→ **PROBLEM**
Return the data exactly, but only from the line containing "-BEFORE = (3, 5, 8)" through its last line.

Dataset entries
********

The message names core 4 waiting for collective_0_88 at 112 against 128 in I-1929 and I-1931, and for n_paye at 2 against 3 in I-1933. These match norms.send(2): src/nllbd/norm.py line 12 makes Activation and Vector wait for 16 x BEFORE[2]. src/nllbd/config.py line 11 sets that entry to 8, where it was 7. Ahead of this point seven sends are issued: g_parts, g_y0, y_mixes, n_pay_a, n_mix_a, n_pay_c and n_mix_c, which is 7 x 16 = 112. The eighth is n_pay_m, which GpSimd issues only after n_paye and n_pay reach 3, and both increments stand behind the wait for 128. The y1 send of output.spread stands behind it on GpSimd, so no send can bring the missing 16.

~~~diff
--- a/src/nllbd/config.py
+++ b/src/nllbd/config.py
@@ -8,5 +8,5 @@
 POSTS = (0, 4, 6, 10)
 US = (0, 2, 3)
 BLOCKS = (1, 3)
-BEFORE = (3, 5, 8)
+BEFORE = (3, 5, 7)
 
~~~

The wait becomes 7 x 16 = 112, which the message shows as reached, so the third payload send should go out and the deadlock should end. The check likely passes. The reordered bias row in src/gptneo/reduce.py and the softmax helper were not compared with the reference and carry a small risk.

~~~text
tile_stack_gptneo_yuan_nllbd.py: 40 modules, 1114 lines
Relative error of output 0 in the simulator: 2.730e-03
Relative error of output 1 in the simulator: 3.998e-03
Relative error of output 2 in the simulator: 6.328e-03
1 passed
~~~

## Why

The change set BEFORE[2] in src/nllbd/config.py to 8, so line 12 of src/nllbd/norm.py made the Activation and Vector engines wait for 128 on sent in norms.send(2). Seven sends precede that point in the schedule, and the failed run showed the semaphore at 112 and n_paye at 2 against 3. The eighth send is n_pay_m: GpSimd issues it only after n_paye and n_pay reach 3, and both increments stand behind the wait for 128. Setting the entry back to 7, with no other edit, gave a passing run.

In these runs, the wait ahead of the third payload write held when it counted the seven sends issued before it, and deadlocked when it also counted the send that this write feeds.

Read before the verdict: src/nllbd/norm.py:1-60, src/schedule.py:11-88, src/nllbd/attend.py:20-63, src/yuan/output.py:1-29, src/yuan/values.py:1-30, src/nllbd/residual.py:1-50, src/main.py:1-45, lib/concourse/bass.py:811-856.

********

→ **OUTPUT FOR THIS TASK**
-BEFORE = (3, 5, 8)
+BEFORE = (3, 5, 7)
 
~~~

The wait becomes 7 x 16 = 112, which the message shows as reached, so the third payload send should go out and the deadlock should end. The check likely passes. The reordered bias row in src/gptneo/reduce.py and the softmax helper were not compared with the reference and carry a small risk.

~~~text
tile_stack_gptneo_yuan_nllbd.py: 40 modules, 1114 lines
Relative error of output 0 in the simulator: 2.730e-03
Relative error of output 1 in the simulator: 3.998e-03
Relative error of output 2 in the simulator: 6.328e-03
1 passed
~~~

## Why

The change set BEFORE[2] in src/nllbd/config.py to 8, so line 12 of src/nllbd/norm.py made the Activation and Vector engines wait for 128 on sent in norms.send(2). Seven sends precede that point in the schedule, and the failed run showed the semaphore at 112 and n_paye at 2 against 3. The eighth send is n_pay_m: GpSimd issues it only after n_paye and n_pay reach 3, and both increments stand behind the wait for 128. Setting the entry back to 7, with no other edit, gave a passing run.

In these runs, the wait ahead of the third payload write held when it counted the seven sends issued before it, and deadlocked when it also counted the send that this write feeds.

Read before the verdict: src/nllbd/norm.py:1-60, src/schedule.py:11-88, src/nllbd/attend.py:20-63, src/yuan/output.py:1-29, src/yuan/values.py:1-30, src/nllbd/residual.py:1-50, src/main.py:1-45, lib/concourse/bass.py:811-856.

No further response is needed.